## DATASET RECORDS
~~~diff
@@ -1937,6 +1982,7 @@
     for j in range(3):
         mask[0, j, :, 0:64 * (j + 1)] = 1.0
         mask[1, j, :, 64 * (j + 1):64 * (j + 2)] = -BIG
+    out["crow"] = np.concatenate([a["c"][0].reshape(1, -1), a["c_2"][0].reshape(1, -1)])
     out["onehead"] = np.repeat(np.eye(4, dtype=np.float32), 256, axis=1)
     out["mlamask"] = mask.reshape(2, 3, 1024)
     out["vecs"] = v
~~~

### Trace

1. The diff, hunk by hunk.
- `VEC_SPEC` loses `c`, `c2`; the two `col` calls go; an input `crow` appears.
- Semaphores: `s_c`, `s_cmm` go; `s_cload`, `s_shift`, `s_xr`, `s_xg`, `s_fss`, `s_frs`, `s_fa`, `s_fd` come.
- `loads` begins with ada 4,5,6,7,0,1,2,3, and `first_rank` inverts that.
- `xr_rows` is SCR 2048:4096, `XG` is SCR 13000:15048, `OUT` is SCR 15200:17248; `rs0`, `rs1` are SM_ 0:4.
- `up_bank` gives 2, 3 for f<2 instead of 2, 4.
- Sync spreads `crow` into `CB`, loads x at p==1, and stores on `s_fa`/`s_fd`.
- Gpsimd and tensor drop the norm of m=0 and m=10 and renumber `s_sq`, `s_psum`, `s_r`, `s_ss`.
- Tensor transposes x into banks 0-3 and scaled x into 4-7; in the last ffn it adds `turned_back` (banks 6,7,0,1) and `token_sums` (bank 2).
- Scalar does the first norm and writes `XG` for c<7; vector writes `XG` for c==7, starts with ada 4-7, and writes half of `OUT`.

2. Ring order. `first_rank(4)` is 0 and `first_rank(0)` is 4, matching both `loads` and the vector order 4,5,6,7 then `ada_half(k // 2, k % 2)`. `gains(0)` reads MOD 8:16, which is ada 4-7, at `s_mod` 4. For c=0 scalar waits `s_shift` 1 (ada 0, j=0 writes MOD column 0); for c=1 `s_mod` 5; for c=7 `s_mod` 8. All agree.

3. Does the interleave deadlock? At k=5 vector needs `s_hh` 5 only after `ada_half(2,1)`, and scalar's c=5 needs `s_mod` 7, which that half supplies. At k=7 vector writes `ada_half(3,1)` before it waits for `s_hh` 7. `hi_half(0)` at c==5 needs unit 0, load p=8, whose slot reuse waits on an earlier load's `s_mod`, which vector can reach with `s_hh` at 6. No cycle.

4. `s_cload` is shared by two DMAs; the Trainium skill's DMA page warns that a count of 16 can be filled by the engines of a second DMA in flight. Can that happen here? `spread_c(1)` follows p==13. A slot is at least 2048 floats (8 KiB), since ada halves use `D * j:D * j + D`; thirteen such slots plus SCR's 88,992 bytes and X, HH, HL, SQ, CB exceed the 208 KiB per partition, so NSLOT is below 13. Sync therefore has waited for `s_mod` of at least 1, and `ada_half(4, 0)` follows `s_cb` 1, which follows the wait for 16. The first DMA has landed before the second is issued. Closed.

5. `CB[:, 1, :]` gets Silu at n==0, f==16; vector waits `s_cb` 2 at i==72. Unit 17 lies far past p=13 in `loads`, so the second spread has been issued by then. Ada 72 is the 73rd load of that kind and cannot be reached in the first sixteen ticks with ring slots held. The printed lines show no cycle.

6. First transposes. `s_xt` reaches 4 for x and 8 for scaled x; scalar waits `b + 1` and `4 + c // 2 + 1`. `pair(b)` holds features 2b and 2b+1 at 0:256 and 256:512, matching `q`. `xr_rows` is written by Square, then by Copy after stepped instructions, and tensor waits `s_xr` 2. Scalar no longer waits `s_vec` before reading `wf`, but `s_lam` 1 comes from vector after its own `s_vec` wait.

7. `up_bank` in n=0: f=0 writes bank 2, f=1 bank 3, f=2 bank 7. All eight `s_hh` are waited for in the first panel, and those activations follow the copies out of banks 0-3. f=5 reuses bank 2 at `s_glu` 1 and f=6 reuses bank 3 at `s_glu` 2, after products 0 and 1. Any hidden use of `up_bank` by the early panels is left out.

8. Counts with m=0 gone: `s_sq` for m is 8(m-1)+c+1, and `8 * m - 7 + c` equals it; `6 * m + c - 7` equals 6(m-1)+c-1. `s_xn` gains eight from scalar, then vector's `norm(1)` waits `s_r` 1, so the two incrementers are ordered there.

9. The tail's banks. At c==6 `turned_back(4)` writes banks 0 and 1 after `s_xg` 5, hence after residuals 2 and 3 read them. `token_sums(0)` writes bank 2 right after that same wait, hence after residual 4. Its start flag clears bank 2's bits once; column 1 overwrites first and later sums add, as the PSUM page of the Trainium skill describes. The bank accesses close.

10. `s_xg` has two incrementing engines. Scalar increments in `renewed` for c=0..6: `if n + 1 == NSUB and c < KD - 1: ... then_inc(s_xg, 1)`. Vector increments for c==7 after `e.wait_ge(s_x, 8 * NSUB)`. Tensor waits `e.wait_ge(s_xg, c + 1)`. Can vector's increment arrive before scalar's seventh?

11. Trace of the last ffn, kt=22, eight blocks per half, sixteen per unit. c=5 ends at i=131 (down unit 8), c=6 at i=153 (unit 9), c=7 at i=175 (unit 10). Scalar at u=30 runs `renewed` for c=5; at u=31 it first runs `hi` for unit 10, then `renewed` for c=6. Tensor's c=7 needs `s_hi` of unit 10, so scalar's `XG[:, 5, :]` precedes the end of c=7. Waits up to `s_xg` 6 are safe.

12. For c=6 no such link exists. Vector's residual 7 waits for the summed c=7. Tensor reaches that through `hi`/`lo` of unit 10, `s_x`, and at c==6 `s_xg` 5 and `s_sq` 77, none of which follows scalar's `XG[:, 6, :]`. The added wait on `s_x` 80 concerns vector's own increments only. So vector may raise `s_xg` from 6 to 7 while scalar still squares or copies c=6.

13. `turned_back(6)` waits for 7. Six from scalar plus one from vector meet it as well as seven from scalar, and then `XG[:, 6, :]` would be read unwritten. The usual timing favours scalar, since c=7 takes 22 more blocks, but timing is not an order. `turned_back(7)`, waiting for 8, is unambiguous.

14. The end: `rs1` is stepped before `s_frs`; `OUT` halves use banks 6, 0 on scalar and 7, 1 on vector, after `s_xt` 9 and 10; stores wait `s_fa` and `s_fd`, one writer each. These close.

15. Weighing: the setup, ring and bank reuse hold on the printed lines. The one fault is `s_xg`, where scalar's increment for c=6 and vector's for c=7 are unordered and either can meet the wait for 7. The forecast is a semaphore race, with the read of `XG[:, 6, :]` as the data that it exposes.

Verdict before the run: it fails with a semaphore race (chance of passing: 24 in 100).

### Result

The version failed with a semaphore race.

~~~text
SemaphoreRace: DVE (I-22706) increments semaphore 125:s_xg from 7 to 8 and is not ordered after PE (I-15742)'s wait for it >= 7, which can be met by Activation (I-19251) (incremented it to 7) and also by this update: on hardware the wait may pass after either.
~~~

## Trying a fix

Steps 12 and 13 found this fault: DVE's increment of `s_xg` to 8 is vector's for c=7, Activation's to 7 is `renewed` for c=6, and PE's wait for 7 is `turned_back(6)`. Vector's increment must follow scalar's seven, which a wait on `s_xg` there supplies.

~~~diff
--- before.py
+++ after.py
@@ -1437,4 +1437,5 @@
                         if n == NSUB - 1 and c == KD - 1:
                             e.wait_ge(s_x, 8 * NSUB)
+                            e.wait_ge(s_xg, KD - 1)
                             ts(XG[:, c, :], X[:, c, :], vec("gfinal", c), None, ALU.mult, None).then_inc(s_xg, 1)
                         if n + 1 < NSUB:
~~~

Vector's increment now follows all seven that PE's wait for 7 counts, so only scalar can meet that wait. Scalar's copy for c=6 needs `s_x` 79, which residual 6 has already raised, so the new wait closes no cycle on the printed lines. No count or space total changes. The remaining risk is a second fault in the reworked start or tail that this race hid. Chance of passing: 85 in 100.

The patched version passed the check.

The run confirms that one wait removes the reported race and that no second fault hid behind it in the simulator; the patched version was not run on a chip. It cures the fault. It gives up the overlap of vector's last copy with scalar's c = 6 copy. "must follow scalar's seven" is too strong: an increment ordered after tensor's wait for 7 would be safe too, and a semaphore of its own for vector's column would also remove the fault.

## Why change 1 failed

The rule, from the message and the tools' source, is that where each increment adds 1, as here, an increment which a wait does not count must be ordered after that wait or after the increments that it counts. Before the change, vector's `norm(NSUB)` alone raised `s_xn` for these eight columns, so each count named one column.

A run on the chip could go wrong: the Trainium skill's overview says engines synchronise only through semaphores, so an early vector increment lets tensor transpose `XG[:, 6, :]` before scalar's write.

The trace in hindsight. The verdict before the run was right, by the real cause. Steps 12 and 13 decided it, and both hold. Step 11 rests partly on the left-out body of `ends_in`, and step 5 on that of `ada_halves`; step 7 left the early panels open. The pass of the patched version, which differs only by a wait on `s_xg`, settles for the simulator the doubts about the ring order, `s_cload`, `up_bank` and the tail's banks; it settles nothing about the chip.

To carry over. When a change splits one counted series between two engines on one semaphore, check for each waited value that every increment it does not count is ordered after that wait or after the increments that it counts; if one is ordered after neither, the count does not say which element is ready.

## TO DO
The result should be every line that contains "since", copied from the entries.

## RESPONSE TO THIS EXERCISE
4. `s_cload` is shared by two DMAs; the Trainium skill's DMA page warns that a count of 16 can be filled by the engines of a second DMA in flight. Can that happen here? `spread_c(1)` follows p==13. A slot is at least 2048 floats (8 KiB), since ada halves use `D * j:D * j + D`; thirteen such slots plus SCR's 88,992 bytes and X, HH, HL, SQ, CB exceed the 208 KiB per partition, so NSLOT is below 13. Sync therefore has waited for `s_mod` of at least 1, and `ada_half(4, 0)` follows `s_cb` 1, which follows the wait for 16. The first DMA has landed before the second is issued. Closed.
13. `turned_back(6)` waits for 7. Six from scalar plus one from vector meet it as well as seven from scalar, and then `XG[:, 6, :]` would be read unwritten. The usual timing favours scalar, since c=7 takes 22 more blocks, but timing is not an order. `turned_back(7)`, waiting for 8, is unambiguous.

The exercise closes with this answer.